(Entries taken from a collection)
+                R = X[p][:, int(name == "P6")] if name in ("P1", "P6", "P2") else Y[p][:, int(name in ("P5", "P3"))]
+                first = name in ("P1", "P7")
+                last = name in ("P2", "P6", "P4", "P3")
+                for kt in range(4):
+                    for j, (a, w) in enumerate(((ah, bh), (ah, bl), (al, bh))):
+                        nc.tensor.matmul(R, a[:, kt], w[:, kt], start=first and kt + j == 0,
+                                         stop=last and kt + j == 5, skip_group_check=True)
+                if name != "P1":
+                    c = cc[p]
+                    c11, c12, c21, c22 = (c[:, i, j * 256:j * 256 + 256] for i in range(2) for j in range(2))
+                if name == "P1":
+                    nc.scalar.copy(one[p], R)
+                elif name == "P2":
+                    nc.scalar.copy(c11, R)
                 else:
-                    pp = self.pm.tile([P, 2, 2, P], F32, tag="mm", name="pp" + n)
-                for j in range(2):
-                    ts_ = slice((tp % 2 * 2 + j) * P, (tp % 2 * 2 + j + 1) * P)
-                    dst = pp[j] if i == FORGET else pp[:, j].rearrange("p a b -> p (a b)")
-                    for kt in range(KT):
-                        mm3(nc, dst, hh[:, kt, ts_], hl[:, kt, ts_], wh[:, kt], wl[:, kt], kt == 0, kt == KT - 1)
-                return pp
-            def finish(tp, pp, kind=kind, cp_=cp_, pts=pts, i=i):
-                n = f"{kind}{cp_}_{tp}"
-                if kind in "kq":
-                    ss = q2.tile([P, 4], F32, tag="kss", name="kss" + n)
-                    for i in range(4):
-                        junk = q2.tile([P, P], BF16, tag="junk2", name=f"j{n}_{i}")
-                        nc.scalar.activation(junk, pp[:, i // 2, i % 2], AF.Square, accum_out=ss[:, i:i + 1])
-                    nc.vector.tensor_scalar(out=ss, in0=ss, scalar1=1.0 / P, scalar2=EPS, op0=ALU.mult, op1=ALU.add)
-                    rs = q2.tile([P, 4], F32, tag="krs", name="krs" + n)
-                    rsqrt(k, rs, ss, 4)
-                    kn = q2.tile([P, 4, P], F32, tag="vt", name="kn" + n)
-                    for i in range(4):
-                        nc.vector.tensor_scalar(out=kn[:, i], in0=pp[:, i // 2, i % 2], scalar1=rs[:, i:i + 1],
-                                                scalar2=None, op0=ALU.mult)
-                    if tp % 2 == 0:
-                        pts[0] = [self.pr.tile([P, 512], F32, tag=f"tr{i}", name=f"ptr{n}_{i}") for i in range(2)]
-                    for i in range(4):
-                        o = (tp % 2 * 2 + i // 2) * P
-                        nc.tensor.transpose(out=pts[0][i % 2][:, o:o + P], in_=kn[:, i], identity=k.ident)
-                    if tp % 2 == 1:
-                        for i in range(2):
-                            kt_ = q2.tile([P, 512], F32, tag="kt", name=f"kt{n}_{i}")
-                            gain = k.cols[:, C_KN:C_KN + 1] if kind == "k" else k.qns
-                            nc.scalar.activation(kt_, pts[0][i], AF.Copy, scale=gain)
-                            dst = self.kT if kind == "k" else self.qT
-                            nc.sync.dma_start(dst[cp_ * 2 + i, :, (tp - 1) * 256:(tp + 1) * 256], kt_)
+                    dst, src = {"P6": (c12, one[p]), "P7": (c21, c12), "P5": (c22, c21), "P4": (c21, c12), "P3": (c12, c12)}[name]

==

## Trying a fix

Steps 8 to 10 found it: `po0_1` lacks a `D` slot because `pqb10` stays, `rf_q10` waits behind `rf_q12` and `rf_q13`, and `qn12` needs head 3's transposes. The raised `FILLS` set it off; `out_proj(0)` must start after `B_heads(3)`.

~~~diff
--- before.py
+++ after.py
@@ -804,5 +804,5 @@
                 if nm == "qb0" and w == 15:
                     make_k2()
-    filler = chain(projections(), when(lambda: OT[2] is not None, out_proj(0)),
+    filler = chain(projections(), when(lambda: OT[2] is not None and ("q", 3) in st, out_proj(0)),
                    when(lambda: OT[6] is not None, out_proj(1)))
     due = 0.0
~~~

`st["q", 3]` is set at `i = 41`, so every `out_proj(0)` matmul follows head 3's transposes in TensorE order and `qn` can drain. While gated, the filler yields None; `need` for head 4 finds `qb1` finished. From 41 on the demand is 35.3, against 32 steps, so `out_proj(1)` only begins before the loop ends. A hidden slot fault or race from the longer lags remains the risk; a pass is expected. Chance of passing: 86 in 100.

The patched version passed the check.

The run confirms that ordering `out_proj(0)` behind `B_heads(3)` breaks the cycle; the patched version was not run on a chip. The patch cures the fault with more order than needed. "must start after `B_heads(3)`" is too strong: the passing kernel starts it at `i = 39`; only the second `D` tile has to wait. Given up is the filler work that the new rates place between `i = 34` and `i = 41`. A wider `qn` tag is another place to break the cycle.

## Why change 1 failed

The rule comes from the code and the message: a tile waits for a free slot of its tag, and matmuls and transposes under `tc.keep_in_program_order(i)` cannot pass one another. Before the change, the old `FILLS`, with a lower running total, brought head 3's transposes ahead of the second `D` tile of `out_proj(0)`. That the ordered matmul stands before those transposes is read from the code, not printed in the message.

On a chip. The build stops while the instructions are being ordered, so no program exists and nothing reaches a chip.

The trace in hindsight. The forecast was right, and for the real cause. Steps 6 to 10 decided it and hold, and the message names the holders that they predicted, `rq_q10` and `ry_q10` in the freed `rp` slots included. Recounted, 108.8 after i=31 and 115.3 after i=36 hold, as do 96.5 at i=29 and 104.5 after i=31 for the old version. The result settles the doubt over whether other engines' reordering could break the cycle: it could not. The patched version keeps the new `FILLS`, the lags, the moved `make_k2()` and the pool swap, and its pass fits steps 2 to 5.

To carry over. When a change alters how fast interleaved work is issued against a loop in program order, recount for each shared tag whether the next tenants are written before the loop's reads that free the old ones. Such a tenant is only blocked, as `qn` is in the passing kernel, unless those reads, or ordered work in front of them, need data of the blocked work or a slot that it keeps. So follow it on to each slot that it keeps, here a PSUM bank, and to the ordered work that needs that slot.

# About this task:
The answer must be every line of the data that contains the word "else".

# Answer to this exercise:
+                R = X[p][:, int(name == "P6")] if name in ("P1", "P6", "P2") else Y[p][:, int(name in ("P5", "P3"))]
                 else:
-                    dst = pp[j] if i == FORGET else pp[:, j].rearrange("p a b -> p (a b)")
-                            gain = k.cols[:, C_KN:C_KN + 1] if kind == "k" else k.qns
-                            dst = self.kT if kind == "k" else self.qT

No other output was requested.